Extracted records:
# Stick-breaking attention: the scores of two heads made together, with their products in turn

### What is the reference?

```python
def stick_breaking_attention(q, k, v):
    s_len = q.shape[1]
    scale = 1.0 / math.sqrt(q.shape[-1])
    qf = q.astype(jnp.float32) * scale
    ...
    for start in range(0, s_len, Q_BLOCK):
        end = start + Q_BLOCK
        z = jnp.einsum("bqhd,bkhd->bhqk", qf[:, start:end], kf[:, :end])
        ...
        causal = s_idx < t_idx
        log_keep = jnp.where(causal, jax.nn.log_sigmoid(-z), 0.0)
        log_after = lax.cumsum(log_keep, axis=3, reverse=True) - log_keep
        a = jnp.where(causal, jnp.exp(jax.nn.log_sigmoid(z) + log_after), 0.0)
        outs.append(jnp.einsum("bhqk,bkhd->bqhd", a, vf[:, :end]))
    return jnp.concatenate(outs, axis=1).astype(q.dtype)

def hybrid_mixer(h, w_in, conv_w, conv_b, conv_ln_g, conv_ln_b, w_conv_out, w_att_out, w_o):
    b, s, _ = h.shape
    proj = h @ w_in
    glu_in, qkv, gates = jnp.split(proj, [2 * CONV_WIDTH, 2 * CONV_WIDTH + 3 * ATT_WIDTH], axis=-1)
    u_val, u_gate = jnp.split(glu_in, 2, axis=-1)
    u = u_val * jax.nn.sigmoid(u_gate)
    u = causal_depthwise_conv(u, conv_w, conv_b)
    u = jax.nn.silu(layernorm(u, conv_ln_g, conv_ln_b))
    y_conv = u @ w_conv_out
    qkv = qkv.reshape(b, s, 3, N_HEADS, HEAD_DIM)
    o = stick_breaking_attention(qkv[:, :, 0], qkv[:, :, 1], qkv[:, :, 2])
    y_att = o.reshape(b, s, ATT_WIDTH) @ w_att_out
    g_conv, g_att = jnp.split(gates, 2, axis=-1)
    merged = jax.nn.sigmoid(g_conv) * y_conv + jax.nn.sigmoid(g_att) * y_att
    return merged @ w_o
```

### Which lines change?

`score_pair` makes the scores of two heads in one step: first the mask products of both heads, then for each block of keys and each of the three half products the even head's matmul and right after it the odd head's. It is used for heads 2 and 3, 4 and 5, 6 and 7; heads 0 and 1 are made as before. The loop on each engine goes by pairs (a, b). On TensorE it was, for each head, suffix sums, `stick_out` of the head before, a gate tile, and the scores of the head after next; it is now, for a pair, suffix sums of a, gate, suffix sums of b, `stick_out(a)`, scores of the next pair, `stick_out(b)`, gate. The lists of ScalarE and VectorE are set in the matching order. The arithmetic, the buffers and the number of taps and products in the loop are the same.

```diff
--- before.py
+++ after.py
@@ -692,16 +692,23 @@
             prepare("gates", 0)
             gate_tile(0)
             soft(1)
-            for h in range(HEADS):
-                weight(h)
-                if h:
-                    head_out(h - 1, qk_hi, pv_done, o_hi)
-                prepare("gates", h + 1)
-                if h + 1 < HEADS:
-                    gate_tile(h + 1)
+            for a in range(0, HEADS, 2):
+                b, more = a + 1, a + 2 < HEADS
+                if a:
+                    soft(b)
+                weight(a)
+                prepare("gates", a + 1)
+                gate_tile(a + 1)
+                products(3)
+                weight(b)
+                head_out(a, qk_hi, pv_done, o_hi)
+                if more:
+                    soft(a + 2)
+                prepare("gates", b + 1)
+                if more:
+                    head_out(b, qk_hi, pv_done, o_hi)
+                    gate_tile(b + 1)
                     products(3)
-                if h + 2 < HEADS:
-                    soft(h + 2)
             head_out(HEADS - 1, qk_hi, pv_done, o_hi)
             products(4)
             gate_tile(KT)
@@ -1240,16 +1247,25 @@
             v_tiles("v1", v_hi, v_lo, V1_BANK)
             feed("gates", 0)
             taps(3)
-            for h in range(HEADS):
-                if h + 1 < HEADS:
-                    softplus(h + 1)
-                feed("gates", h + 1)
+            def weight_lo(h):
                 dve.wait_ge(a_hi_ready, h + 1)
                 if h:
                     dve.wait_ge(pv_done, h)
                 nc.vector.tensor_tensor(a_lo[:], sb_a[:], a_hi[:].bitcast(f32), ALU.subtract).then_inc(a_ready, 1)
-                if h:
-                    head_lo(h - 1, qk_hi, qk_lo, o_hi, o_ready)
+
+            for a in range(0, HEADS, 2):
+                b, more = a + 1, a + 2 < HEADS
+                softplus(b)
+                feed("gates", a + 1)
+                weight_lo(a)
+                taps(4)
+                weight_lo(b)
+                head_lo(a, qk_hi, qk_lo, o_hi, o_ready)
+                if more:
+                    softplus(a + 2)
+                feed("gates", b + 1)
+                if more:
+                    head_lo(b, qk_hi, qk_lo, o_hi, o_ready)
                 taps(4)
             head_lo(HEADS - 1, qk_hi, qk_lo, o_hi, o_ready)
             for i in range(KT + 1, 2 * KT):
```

Work to complete: Write out the whole listing again, keeping every character as it is.

Answer space:
# Stick-breaking attention: the scores of two heads made together, with their products in turn

### What is the reference?

```python
def stick_breaking_attention(q, k, v):
    s_len = q.shape[1]
    scale = 1.0 / math.sqrt(q.shape[-1])
    qf = q.astype(jnp.float32) * scale
    ...
    for start in range(0, s_len, Q_BLOCK):
        end = start + Q_BLOCK
        z = jnp.einsum("bqhd,bkhd->bhqk", qf[:, start:end], kf[:, :end])
        ...
        causal = s_idx < t_idx
        log_keep = jnp.where(causal, jax.nn.log_sigmoid(-z), 0.0)
        log_after = lax.cumsum(log_keep, axis=3, reverse=True) - log_keep
        a = jnp.where(causal, jnp.exp(jax.nn.log_sigmoid(z) + log_after), 0.0)
        outs.append(jnp.einsum("bhqk,bkhd->bqhd", a, vf[:, :end]))
    return jnp.concatenate(outs, axis=1).astype(q.dtype)

def hybrid_mixer(h, w_in, conv_w, conv_b, conv_ln_g, conv_ln_b, w_conv_out, w_att_out, w_o):
    b, s, _ = h.shape
    proj = h @ w_in
    glu_in, qkv, gates = jnp.split(proj, [2 * CONV_WIDTH, 2 * CONV_WIDTH + 3 * ATT_WIDTH], axis=-1)
    u_val, u_gate = jnp.split(glu_in, 2, axis=-1)
    u = u_val * jax.nn.sigmoid(u_gate)
    u = causal_depthwise_conv(u, conv_w, conv_b)
    u = jax.nn.silu(layernorm(u, conv_ln_g, conv_ln_b))
    y_conv = u @ w_conv_out
    qkv = qkv.reshape(b, s, 3, N_HEADS, HEAD_DIM)
    o = stick_breaking_attention(qkv[:, :, 0], qkv[:, :, 1], qkv[:, :, 2])
    y_att = o.reshape(b, s, ATT_WIDTH) @ w_att_out
    g_conv, g_att = jnp.split(gates, 2, axis=-1)
    merged = jax.nn.sigmoid(g_conv) * y_conv + jax.nn.sigmoid(g_att) * y_att
    return merged @ w_o
```

### Which lines change?

`score_pair` makes the scores of two heads in one step: first the mask products of both heads, then for each block of keys and each of the three half products the even head's matmul and right after it the odd head's. It is used for heads 2 and 3, 4 and 5, 6 and 7; heads 0 and 1 are made as before. The loop on each engine goes by pairs (a, b). On TensorE it was, for each head, suffix sums, `stick_out` of the head before, a gate tile, and the scores of the head after next; it is now, for a pair, suffix sums of a, gate, suffix sums of b, `stick_out(a)`, scores of the next pair, `stick_out(b)`, gate. The lists of ScalarE and VectorE are set in the matching order. The arithmetic, the buffers and the number of taps and products in the loop are the same.

```diff
--- before.py
+++ after.py
@@ -692,16 +692,23 @@
             prepare("gates", 0)
             gate_tile(0)
             soft(1)
-            for h in range(HEADS):
-                weight(h)
-                if h:
-                    head_out(h - 1, qk_hi, pv_done, o_hi)
-                prepare("gates", h + 1)
-                if h + 1 < HEADS:
-                    gate_tile(h + 1)
+            for a in range(0, HEADS, 2):
+                b, more = a + 1, a + 2 < HEADS
+                if a:
+                    soft(b)
+                weight(a)
+                prepare("gates", a + 1)
+                gate_tile(a + 1)
+                products(3)
+                weight(b)
+                head_out(a, qk_hi, pv_done, o_hi)
+                if more:
+                    soft(a + 2)
+                prepare("gates", b + 1)
+                if more:
+                    head_out(b, qk_hi, pv_done, o_hi)
+                    gate_tile(b + 1)
                     products(3)
-                if h + 2 < HEADS:
-                    soft(h + 2)
             head_out(HEADS - 1, qk_hi, pv_done, o_hi)
             products(4)
             gate_tile(KT)
@@ -1240,16 +1247,25 @@
             v_tiles("v1", v_hi, v_lo, V1_BANK)
             feed("gates", 0)
             taps(3)
-            for h in range(HEADS):
-                if h + 1 < HEADS:
-                    softplus(h + 1)
-                feed("gates", h + 1)
+            def weight_lo(h):
                 dve.wait_ge(a_hi_ready, h + 1)
                 if h:
                     dve.wait_ge(pv_done, h)
                 nc.vector.tensor_tensor(a_lo[:], sb_a[:], a_hi[:].bitcast(f32), ALU.subtract).then_inc(a_ready, 1)
-                if h:
-                    head_lo(h - 1, qk_hi, qk_lo, o_hi, o_ready)
+
+            for a in range(0, HEADS, 2):
+                b, more = a + 1, a + 2 < HEADS
+                softplus(b)
+                feed("gates", a + 1)
+                weight_lo(a)
+                taps(4)
+                weight_lo(b)
+                head_lo(a, qk_hi, qk_lo, o_hi, o_ready)
+                if more:
+                    softplus(a + 2)
+                feed("gates", b + 1)
+                if more:
+                    head_lo(b, qk_hi, qk_lo, o_hi, o_ready)
                 taps(4)
             head_lo(HEADS - 1, qk_hi, qk_lo, o_hi, o_ready)
             for i in range(KT + 1, 2 * KT):
```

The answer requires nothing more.